- **Items listed in a dataset**
• • • • •

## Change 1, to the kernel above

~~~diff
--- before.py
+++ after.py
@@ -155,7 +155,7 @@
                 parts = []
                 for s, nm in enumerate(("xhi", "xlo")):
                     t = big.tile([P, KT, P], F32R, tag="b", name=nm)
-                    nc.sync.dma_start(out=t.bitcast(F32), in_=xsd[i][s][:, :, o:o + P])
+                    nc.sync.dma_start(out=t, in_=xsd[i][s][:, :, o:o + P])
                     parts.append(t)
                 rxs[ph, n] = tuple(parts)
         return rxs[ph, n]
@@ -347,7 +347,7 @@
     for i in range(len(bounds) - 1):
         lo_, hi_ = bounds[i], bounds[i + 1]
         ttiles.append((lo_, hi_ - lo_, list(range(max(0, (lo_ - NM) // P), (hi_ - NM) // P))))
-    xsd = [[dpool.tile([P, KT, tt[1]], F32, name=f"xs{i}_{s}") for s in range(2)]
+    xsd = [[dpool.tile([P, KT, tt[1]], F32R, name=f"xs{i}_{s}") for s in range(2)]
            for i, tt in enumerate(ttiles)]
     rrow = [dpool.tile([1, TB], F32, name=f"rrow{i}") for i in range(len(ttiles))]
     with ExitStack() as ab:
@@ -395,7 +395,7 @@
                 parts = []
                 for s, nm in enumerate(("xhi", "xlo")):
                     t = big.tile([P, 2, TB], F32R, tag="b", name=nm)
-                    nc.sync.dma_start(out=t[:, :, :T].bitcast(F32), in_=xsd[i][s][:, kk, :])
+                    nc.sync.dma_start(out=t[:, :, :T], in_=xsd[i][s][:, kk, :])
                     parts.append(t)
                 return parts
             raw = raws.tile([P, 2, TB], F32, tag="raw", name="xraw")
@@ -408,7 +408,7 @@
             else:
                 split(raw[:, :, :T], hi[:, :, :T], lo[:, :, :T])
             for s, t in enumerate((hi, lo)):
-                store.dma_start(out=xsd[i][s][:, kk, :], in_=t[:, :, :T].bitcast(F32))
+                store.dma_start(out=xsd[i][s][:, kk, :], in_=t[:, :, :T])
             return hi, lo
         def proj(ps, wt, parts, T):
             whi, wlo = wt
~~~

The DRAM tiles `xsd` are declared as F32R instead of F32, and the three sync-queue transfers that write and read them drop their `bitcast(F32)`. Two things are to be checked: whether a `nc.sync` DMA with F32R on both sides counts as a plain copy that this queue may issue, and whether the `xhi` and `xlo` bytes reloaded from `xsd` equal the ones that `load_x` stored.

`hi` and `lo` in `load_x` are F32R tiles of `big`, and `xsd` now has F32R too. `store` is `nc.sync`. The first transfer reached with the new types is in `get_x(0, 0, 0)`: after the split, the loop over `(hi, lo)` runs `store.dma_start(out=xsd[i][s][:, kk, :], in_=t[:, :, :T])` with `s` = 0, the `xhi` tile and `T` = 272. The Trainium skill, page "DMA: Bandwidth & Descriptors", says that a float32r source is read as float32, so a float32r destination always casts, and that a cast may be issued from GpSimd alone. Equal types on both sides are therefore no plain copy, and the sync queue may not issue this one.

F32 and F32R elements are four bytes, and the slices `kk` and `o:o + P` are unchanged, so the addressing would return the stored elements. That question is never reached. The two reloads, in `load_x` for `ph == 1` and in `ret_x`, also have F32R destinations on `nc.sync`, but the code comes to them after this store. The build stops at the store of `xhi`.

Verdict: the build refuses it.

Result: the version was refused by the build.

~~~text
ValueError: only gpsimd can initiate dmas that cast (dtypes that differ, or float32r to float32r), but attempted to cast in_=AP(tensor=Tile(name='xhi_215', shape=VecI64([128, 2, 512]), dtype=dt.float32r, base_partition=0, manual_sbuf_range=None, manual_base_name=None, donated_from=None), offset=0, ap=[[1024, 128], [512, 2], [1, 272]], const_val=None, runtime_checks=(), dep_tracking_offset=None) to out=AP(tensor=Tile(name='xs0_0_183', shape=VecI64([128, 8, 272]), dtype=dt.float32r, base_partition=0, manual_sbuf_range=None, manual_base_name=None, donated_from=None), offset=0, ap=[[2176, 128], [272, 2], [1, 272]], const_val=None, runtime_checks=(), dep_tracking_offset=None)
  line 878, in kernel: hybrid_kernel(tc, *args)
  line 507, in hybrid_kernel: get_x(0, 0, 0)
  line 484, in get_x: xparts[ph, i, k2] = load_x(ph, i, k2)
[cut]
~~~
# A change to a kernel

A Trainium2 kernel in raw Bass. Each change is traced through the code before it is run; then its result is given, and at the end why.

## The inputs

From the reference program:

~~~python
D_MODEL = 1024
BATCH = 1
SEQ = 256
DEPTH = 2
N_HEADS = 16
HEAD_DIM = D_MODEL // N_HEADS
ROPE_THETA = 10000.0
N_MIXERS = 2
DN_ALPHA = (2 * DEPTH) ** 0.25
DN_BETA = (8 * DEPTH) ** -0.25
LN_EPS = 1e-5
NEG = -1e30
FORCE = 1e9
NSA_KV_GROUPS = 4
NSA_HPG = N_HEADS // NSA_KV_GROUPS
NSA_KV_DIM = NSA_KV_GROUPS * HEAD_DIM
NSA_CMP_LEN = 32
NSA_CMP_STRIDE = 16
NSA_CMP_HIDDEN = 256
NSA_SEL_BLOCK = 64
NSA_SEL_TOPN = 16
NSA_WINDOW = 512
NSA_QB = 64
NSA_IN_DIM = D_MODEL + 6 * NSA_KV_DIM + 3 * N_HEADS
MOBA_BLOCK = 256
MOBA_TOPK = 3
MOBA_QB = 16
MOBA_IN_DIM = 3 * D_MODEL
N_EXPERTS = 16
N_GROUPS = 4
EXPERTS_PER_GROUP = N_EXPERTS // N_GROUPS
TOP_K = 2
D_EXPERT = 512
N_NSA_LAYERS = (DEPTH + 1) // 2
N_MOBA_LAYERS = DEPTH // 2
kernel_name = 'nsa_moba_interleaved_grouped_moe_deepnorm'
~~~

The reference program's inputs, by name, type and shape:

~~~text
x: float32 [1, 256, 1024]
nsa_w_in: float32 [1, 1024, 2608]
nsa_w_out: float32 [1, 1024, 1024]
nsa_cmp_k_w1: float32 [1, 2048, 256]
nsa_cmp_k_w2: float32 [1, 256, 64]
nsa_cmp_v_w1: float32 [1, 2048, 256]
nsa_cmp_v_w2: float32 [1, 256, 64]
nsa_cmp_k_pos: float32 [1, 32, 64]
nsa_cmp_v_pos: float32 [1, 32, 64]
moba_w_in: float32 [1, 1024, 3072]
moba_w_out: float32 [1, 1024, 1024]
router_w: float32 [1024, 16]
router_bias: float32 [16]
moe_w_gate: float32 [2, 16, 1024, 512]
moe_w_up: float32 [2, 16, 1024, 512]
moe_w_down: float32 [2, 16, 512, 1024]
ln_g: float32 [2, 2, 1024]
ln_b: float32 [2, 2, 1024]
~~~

• • • • •

Please filter the entries for the word "bitcast" and copy the lines that have it.

- **Exercise response**
-                    nc.sync.dma_start(out=t.bitcast(F32), in_=xsd[i][s][:, :, o:o + P])
-                    nc.sync.dma_start(out=t[:, :, :T].bitcast(F32), in_=xsd[i][s][:, kk, :])
-                store.dma_start(out=xsd[i][s][:, kk, :], in_=t[:, :, :T].bitcast(F32))
The DRAM tiles `xsd` are declared as F32R instead of F32, and the three sync-queue transfers that write and read them drop their `bitcast(F32)`. Two things are to be checked: whether a `nc.sync` DMA with F32R on both sides counts as a plain copy that this queue may issue, and whether the `xhi` and `xlo` bytes reloaded from `xsd` equal the ones that `load_x` stored.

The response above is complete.